#### Exercise input
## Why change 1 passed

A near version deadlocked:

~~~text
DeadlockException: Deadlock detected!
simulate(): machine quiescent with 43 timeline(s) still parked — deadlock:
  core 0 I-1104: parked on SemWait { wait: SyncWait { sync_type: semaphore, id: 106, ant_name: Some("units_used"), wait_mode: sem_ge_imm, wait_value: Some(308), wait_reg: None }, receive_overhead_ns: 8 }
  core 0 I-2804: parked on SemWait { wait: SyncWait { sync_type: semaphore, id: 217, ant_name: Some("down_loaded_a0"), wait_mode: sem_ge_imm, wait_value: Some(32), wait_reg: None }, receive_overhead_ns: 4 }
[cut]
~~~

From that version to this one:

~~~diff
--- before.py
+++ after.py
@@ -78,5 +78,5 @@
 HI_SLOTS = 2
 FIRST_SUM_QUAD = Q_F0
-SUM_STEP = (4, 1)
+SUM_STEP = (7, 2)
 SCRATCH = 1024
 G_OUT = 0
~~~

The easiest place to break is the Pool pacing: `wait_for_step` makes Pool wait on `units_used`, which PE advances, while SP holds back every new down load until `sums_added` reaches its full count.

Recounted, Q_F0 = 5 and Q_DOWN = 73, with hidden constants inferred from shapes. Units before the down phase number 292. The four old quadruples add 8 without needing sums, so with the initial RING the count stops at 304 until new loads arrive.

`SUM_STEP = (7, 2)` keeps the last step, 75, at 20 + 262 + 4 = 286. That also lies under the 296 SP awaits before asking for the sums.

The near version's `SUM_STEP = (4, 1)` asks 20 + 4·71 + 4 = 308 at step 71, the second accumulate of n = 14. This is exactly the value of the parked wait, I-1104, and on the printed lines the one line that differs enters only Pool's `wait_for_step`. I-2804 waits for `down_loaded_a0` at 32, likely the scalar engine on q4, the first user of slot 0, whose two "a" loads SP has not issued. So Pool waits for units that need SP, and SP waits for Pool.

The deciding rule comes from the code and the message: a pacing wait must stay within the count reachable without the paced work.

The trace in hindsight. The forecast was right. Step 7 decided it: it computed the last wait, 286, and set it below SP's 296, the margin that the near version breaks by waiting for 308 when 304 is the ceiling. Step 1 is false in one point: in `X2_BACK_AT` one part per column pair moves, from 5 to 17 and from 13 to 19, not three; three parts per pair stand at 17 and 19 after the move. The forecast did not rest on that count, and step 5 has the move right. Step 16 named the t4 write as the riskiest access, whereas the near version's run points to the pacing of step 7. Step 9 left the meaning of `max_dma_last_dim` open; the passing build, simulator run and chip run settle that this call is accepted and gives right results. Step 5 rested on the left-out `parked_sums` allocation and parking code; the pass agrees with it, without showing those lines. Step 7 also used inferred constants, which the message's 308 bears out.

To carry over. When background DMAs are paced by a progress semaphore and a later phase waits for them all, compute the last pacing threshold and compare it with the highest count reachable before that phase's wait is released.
########
▶ **What to do**
Taking the line with "for the sums." as the first and the line with "waits for Pool." as the last, retype that stretch of the data above exactly, with no other lines.

▶ **Result of this exercise**
`SUM_STEP = (7, 2)` keeps the last step, 75, at 20 + 262 + 4 = 286. That also lies under the 296 SP awaits before asking for the sums.

The near version's `SUM_STEP = (4, 1)` asks 20 + 4·71 + 4 = 308 at step 71, the second accumulate of n = 14. This is exactly the value of the parked wait, I-1104, and on the printed lines the one line that differs enters only Pool's `wait_for_step`. I-2804 waits for `down_loaded_a0` at 32, likely the scalar engine on q4, the first user of slot 0, whose two "a" loads SP has not issued. So Pool waits for units that need SP, and SP waits for Pool.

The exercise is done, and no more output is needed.